- _Work order_
Among the records that follow, set down only the lines from the one containing "[P, 2, 128]" to the one containing "contradicts the order.", both included, exactly.

START Information

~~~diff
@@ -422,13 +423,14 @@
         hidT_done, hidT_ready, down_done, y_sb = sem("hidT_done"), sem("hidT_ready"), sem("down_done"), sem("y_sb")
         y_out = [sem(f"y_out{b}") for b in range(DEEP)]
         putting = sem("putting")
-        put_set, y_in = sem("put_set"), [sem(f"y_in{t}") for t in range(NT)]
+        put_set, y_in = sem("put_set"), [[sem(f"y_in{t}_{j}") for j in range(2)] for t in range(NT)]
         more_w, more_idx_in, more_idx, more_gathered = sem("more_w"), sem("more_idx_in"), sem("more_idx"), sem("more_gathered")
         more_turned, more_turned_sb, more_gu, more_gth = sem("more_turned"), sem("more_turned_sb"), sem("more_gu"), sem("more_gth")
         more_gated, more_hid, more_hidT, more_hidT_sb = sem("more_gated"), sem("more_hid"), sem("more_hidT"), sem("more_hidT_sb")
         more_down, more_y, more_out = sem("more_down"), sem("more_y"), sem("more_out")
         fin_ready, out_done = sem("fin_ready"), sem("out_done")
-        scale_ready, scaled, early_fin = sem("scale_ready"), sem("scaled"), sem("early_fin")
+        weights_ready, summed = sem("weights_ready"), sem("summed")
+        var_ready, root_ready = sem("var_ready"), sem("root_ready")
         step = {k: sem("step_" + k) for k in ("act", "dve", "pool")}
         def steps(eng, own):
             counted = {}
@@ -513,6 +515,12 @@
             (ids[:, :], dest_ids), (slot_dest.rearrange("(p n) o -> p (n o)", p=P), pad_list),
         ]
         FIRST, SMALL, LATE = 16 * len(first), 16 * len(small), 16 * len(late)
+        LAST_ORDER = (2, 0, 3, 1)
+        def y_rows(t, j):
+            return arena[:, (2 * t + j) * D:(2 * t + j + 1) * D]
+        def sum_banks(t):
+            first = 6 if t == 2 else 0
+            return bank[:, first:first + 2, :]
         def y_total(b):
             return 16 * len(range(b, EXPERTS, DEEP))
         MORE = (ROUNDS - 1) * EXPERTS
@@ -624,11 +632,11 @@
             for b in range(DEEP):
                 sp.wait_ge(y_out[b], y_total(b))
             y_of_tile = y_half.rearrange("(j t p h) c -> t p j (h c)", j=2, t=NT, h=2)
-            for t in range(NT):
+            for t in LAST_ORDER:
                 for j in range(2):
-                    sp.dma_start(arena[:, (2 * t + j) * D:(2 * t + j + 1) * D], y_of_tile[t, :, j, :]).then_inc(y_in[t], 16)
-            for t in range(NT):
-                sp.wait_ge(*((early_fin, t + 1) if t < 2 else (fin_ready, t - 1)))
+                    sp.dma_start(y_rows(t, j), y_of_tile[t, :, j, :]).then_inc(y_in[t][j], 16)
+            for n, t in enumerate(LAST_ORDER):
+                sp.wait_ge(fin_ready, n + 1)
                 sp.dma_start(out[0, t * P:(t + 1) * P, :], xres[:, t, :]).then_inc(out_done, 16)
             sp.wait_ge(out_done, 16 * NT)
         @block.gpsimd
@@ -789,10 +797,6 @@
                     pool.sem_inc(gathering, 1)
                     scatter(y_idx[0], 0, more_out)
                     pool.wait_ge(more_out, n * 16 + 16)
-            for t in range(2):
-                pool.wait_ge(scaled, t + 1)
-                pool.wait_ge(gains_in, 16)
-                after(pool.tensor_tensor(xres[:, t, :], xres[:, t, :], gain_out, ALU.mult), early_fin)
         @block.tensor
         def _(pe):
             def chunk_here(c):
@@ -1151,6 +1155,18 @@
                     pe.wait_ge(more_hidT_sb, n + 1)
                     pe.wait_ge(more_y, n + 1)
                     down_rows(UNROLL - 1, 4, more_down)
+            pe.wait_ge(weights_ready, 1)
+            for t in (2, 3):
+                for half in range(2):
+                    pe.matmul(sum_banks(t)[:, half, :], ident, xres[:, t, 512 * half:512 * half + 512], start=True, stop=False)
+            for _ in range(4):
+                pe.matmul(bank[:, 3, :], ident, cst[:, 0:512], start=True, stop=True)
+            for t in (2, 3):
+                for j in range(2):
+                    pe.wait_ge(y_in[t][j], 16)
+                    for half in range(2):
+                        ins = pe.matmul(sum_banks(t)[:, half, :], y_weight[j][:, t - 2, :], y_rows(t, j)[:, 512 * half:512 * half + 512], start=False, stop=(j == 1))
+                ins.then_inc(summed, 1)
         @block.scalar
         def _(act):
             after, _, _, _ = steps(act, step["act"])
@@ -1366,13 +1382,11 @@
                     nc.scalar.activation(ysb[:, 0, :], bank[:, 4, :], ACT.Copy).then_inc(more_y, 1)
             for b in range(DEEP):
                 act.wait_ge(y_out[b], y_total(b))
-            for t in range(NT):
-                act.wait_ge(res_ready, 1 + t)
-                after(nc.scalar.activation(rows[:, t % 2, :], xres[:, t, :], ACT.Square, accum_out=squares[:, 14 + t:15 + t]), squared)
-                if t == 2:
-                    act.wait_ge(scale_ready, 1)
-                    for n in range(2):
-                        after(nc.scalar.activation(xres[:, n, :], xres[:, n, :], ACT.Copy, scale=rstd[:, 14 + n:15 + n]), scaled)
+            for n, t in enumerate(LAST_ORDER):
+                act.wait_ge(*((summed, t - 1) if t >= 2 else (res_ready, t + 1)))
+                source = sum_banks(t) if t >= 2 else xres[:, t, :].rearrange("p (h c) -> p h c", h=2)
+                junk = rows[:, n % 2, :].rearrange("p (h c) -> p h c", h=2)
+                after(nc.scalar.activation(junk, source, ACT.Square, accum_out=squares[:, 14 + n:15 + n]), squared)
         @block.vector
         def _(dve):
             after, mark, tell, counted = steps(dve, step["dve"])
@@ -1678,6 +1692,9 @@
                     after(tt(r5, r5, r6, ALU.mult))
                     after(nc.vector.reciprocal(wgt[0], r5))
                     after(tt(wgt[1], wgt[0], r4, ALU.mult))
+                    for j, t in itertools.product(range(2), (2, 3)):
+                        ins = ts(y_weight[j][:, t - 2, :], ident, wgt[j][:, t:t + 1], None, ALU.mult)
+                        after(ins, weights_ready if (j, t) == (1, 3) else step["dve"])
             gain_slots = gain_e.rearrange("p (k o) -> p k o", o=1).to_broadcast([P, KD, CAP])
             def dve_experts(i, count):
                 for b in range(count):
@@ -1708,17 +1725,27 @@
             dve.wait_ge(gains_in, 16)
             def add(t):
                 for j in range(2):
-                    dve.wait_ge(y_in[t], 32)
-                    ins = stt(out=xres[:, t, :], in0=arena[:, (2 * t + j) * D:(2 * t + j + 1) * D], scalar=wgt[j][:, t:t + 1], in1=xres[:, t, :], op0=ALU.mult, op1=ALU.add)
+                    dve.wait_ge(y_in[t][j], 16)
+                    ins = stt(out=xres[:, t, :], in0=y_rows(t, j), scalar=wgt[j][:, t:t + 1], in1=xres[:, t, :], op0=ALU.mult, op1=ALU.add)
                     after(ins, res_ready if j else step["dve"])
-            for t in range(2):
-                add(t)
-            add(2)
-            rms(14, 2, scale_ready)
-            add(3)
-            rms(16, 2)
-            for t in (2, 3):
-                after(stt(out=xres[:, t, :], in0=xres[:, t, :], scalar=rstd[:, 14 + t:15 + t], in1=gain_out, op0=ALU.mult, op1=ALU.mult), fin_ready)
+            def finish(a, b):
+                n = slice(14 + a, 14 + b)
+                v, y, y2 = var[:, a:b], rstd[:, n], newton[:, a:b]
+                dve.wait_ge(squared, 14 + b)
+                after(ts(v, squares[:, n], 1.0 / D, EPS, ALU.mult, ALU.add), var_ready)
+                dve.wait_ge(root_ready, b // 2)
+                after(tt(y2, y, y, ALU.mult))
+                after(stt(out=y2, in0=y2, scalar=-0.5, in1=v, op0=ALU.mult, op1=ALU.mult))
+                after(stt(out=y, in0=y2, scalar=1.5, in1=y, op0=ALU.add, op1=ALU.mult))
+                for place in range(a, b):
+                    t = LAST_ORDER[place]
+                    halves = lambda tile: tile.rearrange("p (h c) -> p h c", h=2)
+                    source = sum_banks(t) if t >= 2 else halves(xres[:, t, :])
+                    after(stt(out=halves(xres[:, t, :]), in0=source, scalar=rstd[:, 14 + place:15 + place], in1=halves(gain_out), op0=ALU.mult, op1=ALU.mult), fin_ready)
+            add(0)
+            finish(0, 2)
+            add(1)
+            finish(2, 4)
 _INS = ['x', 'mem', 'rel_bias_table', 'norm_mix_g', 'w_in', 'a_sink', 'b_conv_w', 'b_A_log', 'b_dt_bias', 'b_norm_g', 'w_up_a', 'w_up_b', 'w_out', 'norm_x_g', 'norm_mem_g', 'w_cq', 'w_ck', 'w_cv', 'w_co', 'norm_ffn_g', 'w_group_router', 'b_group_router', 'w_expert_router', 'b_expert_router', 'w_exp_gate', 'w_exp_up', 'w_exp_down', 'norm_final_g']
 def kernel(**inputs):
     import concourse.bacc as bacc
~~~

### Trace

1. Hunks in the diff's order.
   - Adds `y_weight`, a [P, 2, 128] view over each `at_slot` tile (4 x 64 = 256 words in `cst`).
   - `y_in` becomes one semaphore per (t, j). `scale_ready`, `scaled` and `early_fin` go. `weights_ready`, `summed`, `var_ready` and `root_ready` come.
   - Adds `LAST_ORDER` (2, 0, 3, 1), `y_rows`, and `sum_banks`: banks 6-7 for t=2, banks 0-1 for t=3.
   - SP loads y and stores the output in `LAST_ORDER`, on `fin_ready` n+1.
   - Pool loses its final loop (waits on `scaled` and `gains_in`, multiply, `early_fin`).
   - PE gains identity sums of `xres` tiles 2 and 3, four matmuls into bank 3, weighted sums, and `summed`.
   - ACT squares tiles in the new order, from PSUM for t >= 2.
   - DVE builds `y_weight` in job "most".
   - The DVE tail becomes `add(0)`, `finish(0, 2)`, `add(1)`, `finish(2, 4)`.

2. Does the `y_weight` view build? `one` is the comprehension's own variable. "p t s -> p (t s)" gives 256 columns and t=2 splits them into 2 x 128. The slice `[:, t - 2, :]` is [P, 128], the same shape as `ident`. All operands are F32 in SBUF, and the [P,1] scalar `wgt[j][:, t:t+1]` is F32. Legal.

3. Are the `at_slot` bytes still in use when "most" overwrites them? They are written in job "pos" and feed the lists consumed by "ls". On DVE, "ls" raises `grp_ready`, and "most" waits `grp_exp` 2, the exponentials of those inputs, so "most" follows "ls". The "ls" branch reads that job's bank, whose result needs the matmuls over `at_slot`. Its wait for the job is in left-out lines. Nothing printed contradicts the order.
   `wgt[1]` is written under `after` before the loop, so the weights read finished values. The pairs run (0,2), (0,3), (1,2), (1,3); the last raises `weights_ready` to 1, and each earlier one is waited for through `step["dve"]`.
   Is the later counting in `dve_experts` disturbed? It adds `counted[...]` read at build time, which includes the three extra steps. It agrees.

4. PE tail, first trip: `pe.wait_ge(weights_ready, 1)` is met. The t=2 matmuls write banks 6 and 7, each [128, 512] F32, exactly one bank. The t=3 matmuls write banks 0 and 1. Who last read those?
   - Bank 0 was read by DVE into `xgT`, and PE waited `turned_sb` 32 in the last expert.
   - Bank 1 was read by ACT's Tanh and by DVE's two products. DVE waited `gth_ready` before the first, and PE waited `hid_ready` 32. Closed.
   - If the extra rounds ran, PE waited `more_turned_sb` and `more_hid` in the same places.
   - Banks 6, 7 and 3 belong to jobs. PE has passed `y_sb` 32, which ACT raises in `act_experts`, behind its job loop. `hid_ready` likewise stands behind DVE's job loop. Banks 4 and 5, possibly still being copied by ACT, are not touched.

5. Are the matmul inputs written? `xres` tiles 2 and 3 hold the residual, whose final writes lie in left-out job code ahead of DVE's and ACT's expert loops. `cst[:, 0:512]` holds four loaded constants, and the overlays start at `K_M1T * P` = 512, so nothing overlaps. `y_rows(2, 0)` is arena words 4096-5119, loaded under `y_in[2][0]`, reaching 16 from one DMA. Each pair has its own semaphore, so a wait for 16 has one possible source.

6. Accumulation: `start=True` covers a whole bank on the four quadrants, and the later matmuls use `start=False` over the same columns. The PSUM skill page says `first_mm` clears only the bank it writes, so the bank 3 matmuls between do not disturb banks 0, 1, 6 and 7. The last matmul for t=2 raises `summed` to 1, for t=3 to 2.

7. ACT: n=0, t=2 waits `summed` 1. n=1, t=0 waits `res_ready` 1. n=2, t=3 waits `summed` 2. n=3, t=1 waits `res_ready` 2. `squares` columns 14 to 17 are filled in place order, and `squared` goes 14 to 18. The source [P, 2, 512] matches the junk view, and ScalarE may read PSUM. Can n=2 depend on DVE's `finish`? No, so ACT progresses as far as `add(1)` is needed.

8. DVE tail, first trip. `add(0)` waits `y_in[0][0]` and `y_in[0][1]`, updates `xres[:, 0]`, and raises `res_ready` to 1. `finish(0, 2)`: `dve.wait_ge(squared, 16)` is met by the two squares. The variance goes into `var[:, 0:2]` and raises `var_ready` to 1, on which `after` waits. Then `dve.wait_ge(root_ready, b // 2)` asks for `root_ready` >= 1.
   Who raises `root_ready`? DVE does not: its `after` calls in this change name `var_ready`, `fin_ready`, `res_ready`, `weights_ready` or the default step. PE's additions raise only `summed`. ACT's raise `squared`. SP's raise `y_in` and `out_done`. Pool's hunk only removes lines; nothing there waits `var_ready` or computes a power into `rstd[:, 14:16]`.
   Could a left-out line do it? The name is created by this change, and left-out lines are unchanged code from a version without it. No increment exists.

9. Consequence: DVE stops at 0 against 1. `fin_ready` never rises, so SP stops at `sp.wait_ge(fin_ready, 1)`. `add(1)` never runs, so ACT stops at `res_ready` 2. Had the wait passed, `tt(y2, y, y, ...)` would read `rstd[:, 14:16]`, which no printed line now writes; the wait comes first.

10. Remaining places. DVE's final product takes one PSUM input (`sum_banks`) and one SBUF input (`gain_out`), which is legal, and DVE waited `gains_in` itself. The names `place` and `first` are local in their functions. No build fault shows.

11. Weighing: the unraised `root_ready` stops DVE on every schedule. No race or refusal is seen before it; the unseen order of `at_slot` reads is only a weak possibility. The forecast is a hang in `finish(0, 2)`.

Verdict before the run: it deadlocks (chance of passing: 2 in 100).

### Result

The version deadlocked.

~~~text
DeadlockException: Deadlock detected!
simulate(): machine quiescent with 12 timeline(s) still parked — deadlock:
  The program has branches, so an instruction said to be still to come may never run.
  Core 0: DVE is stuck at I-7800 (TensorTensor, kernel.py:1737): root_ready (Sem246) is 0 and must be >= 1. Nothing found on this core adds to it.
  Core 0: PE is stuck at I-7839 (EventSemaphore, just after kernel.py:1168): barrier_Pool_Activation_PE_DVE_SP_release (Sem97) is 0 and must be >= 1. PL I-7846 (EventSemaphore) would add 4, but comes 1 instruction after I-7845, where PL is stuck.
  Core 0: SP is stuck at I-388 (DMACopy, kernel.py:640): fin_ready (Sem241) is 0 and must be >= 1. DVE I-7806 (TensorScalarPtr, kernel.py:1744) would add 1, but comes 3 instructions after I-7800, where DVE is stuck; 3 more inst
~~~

END Information

- _The completed task_
   - Adds `y_weight`, a [P, 2, 128] view over each `at_slot` tile (4 x 64 = 256 words in `cst`).
   - `y_in` becomes one semaphore per (t, j). `scale_ready`, `scaled` and `early_fin` go. `weights_ready`, `summed`, `var_ready` and `root_ready` come.
   - Adds `LAST_ORDER` (2, 0, 3, 1), `y_rows`, and `sum_banks`: banks 6-7 for t=2, banks 0-1 for t=3.
   - SP loads y and stores the output in `LAST_ORDER`, on `fin_ready` n+1.
   - Pool loses its final loop (waits on `scaled` and `gains_in`, multiply, `early_fin`).
   - PE gains identity sums of `xres` tiles 2 and 3, four matmuls into bank 3, weighted sums, and `summed`.
   - ACT squares tiles in the new order, from PSUM for t >= 2.
   - DVE builds `y_weight` in job "most".
   - The DVE tail becomes `add(0)`, `finish(0, 2)`, `add(1)`, `finish(2, 4)`.

2. Does the `y_weight` view build? `one` is the comprehension's own variable. "p t s -> p (t s)" gives 256 columns and t=2 splits them into 2 x 128. The slice `[:, t - 2, :]` is [P, 128], the same shape as `ident`. All operands are F32 in SBUF, and the [P,1] scalar `wgt[j][:, t:t+1]` is F32. Legal.

3. Are the `at_slot` bytes still in use when "most" overwrites them? They are written in job "pos" and feed the lists consumed by "ls". On DVE, "ls" raises `grp_ready`, and "most" waits `grp_exp` 2, the exponentials of those inputs, so "most" follows "ls". The "ls" branch reads that job's bank, whose result needs the matmuls over `at_slot`. Its wait for the job is in left-out lines. Nothing printed contradicts the order.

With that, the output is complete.